## [Instructions for the task]
Look through the entries below and extract exactly the lines from the one containing "- PE: own parts" through the one containing "- ACT squares", ends included.

## [Data entries]
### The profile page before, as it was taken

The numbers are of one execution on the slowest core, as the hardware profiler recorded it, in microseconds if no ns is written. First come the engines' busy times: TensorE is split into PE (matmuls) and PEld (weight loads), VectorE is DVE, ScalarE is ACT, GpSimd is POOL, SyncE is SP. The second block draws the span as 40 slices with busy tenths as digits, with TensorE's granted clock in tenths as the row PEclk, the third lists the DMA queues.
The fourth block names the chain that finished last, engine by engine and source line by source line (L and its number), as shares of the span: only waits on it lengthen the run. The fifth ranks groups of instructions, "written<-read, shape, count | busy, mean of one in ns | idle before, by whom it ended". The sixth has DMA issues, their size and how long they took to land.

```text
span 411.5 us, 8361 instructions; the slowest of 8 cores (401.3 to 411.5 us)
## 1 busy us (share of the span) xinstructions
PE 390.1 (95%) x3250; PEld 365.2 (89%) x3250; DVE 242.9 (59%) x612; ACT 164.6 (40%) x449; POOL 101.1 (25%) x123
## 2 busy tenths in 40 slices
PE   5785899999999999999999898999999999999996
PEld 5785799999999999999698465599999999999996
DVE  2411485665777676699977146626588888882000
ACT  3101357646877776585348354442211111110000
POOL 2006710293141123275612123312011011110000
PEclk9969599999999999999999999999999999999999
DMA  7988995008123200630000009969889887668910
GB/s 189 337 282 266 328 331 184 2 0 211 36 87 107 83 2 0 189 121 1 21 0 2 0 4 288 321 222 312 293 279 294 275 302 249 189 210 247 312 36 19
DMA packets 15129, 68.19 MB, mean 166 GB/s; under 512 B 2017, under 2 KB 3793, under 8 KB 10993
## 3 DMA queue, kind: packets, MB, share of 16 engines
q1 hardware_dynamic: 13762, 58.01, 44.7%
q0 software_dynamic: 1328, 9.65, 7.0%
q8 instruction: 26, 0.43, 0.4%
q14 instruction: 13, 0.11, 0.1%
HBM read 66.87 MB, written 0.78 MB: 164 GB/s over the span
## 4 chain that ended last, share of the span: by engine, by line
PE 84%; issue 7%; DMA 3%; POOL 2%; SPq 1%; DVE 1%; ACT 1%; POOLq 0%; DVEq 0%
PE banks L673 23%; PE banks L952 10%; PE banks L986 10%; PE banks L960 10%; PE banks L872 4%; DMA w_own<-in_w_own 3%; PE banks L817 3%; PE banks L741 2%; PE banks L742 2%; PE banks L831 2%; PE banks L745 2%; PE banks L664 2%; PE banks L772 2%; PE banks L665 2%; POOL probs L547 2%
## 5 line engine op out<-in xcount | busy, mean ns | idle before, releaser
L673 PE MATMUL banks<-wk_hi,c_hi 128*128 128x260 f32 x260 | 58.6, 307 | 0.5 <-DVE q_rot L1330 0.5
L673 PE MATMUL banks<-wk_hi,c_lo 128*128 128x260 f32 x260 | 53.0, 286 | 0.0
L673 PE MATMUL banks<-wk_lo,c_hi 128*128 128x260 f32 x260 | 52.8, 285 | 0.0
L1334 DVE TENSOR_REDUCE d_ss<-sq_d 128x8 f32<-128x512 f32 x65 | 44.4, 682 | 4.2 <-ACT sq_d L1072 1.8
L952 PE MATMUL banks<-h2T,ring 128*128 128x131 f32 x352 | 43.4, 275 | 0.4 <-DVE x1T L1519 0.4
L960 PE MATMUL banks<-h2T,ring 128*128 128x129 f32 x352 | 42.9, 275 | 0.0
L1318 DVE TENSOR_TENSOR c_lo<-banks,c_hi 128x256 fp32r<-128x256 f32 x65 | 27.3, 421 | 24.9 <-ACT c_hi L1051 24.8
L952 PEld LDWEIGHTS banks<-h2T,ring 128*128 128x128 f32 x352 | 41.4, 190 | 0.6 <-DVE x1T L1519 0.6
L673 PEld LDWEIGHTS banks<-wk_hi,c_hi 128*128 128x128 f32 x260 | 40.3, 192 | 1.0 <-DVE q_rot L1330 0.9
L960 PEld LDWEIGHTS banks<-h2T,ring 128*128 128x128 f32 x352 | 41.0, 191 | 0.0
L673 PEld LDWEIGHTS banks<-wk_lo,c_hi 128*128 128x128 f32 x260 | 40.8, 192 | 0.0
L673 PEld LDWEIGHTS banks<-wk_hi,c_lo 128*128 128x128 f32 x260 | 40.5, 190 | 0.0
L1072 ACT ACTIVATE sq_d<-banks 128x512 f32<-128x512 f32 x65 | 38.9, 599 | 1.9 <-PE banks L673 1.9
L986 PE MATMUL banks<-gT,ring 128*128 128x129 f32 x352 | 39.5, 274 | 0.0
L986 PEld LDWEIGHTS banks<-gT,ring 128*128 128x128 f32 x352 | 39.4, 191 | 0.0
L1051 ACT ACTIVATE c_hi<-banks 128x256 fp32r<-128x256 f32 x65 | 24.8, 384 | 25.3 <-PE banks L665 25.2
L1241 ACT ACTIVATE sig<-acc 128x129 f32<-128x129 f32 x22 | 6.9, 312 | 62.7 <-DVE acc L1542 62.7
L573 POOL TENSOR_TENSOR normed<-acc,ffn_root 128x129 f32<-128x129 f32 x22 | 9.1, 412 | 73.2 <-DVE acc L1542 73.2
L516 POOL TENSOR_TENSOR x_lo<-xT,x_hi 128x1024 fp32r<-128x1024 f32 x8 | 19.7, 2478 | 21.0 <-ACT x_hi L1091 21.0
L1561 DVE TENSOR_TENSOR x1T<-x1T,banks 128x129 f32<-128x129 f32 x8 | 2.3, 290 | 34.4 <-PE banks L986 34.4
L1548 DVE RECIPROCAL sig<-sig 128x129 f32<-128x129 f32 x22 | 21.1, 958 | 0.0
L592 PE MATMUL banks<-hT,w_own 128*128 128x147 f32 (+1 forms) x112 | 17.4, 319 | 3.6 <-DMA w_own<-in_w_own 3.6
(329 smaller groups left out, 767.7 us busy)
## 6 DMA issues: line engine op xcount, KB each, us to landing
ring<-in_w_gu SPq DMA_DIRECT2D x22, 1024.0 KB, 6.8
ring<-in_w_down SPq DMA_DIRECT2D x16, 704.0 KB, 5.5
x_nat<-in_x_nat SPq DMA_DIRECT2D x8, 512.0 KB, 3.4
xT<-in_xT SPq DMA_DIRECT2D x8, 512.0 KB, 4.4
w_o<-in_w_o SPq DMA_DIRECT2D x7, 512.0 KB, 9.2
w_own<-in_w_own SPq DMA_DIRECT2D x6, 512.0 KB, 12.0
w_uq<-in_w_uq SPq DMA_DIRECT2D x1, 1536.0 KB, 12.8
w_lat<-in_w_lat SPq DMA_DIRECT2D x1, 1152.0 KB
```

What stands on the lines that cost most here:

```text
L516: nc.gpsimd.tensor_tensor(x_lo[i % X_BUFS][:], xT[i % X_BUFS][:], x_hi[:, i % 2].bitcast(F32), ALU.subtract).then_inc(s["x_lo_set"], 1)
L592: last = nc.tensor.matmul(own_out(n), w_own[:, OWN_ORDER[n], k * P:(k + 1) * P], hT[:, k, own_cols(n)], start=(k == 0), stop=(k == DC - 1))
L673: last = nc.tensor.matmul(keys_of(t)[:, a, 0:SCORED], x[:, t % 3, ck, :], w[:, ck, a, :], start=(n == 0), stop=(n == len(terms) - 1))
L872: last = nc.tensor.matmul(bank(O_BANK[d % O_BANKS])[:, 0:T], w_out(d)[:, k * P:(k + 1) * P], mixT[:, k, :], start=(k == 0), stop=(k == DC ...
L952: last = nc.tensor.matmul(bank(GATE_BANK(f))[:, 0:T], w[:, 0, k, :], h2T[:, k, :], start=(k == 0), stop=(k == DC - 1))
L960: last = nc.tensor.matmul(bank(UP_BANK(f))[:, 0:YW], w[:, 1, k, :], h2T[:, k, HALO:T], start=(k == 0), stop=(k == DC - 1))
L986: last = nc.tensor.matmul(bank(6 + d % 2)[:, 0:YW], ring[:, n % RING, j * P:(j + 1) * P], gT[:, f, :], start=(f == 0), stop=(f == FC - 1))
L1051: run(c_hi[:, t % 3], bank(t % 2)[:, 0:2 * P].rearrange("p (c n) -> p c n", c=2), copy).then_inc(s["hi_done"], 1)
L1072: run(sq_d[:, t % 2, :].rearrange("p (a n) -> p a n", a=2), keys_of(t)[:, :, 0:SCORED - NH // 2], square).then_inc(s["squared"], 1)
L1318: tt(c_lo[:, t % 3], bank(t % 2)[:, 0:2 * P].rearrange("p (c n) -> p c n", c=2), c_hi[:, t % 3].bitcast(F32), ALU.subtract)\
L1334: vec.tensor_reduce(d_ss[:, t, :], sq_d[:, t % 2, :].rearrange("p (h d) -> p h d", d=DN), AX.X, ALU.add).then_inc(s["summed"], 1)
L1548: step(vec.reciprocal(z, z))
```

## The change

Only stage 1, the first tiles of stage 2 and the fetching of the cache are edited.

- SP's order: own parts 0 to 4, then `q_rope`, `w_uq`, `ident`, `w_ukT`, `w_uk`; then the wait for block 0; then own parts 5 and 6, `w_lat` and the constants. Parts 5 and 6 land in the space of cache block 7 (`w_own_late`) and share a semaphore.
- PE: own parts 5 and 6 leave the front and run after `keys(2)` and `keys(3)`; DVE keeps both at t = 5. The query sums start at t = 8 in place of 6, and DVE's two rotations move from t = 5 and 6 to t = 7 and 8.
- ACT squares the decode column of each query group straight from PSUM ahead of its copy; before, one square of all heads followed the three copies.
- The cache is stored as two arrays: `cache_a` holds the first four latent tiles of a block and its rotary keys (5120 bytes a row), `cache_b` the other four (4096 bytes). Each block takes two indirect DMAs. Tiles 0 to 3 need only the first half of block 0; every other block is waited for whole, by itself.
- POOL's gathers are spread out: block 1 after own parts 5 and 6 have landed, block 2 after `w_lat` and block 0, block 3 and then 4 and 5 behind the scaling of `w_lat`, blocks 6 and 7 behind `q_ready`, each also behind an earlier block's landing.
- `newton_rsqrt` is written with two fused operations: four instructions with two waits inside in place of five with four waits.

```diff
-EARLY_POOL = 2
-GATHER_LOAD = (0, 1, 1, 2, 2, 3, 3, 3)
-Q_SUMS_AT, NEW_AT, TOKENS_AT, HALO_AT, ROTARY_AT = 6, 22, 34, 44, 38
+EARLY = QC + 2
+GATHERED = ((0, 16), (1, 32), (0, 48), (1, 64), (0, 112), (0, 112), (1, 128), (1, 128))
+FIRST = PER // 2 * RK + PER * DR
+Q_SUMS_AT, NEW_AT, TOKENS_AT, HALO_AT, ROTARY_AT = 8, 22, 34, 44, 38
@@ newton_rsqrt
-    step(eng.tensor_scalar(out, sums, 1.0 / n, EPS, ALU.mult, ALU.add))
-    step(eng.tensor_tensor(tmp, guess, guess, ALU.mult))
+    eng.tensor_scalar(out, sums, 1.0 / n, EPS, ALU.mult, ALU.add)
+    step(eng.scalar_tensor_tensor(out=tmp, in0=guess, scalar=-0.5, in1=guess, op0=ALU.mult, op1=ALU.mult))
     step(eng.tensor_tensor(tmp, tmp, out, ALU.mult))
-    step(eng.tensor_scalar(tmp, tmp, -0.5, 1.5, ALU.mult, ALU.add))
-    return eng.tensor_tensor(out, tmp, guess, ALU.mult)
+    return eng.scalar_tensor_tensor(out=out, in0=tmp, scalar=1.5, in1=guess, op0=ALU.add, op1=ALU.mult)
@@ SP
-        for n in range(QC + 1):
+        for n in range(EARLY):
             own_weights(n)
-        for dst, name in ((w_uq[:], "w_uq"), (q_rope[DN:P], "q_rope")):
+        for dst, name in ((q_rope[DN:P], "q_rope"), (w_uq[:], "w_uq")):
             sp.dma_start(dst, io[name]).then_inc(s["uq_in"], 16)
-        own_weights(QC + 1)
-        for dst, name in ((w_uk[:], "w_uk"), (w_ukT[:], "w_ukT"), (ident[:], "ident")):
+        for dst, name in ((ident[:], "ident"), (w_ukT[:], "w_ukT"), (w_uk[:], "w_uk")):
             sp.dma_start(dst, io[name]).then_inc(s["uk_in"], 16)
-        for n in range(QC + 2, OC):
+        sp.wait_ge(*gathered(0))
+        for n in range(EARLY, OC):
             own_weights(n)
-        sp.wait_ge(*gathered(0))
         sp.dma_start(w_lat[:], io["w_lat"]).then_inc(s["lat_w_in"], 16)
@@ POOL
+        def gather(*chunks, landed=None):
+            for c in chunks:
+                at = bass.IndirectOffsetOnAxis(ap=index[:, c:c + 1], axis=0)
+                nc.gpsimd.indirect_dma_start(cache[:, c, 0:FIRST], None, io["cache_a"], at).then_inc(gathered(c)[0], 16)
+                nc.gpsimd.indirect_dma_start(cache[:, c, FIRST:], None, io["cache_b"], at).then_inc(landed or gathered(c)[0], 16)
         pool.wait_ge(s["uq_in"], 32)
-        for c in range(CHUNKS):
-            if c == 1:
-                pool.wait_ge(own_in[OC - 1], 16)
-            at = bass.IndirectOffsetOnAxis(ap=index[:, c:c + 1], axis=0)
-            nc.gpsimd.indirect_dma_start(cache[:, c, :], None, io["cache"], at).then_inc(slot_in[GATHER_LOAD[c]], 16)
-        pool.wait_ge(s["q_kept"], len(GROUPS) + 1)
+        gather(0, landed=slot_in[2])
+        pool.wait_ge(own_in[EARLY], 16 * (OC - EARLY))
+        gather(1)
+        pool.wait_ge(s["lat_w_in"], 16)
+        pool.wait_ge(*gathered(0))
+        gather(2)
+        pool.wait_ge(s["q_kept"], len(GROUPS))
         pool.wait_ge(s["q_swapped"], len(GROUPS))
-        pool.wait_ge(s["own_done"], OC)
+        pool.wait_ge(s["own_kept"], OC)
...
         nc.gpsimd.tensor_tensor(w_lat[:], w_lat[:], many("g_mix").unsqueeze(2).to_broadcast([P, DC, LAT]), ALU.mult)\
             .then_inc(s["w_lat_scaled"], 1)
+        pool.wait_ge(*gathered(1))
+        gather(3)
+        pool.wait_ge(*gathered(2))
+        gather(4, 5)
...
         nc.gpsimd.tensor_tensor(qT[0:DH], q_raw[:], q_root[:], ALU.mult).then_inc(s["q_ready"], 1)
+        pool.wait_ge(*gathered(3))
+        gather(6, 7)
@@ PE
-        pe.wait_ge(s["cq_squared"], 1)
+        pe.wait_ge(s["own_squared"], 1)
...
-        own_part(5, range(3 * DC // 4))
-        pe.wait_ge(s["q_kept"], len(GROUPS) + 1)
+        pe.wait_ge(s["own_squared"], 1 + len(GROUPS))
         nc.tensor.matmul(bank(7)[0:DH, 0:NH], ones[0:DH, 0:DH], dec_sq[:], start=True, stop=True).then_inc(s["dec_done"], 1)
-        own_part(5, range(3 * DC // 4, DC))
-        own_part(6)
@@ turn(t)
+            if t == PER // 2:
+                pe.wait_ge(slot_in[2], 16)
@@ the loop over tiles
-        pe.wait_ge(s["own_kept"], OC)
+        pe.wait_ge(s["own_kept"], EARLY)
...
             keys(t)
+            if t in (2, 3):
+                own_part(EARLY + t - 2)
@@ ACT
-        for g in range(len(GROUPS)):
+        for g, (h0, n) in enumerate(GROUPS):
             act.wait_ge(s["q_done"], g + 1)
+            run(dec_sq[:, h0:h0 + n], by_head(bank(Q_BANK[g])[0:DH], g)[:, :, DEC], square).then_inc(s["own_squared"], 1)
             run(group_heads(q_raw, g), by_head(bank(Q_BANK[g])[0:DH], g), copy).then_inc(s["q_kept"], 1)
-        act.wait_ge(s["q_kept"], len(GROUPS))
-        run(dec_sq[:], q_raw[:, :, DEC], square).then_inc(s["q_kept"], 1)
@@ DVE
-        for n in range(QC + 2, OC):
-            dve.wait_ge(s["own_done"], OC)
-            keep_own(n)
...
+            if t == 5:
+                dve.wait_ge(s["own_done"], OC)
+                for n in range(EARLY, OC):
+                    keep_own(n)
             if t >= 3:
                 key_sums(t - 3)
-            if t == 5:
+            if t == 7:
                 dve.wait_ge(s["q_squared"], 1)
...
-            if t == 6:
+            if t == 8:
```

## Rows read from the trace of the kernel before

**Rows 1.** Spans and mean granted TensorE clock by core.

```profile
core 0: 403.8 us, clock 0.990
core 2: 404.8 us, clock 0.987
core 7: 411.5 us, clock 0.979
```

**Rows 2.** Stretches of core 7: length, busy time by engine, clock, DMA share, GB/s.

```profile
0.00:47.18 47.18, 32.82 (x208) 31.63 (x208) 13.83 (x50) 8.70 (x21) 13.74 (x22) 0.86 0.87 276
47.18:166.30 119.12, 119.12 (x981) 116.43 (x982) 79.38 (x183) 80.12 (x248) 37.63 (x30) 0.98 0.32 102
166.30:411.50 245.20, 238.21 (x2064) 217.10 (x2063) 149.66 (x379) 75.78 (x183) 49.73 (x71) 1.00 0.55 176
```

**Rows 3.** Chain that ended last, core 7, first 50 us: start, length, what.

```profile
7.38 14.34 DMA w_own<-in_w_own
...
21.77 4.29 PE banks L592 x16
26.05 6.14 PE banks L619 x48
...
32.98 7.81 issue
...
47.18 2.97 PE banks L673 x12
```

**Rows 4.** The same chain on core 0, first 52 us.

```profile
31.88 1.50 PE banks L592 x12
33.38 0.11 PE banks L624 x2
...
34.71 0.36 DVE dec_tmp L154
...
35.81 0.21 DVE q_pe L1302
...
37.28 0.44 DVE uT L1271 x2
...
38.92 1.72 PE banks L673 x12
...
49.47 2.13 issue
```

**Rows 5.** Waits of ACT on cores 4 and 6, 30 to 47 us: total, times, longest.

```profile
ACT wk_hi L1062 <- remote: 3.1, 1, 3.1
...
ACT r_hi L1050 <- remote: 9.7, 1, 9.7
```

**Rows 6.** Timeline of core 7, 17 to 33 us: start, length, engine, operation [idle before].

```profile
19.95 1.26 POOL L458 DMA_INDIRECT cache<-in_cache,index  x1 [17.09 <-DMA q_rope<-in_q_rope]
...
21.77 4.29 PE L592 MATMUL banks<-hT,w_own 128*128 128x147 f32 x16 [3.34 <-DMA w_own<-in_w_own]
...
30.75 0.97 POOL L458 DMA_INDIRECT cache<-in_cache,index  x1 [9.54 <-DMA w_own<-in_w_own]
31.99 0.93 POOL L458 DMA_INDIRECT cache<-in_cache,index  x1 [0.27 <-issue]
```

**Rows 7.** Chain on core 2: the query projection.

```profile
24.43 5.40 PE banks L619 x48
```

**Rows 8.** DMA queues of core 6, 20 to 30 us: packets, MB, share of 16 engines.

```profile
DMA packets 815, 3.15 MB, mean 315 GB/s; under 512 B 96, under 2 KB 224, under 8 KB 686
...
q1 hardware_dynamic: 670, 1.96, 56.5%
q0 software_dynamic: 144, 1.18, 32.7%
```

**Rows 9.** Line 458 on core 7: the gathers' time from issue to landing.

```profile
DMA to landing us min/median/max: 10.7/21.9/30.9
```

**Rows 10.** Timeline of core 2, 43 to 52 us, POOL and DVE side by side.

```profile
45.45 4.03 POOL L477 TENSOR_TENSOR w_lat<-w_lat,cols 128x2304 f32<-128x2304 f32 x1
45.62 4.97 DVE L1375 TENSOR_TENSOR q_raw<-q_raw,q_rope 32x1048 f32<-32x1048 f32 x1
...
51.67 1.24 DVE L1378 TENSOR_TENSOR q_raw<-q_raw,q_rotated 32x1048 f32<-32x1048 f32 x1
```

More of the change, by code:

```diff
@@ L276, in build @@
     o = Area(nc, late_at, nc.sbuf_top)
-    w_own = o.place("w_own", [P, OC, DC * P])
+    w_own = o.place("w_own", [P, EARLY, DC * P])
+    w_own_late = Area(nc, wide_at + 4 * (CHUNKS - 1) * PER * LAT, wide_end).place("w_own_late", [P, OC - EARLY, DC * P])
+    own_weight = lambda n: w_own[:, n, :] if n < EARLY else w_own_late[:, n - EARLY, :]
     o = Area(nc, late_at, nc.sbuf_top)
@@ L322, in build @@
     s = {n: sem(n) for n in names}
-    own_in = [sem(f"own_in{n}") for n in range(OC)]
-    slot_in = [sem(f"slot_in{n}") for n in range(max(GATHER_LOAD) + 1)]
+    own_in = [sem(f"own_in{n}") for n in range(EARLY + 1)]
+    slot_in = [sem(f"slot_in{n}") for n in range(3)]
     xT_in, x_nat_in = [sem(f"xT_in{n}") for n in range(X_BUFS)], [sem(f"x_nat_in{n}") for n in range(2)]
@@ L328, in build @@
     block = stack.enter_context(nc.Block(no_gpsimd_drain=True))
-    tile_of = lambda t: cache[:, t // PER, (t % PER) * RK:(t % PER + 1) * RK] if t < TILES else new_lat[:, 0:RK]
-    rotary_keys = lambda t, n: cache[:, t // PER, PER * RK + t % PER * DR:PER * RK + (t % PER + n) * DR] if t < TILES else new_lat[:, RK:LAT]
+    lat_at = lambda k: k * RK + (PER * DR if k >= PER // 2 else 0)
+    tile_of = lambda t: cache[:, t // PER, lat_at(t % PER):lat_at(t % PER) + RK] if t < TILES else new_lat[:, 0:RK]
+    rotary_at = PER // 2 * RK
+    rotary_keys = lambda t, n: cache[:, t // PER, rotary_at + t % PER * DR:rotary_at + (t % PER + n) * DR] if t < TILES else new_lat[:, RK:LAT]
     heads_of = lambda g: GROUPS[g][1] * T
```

## [Solved exercise]
- PE: own parts 5 and 6 leave the front and run after `keys(2)` and `keys(3)`; DVE keeps both at t = 5. The query sums start at t = 8 in place of 6, and DVE's two rotations move from t = 5 and 6 to t = 7 and 8.
- ACT squares the decode column of each query group straight from PSUM ahead of its copy; before, one square of all heads followed the three copies.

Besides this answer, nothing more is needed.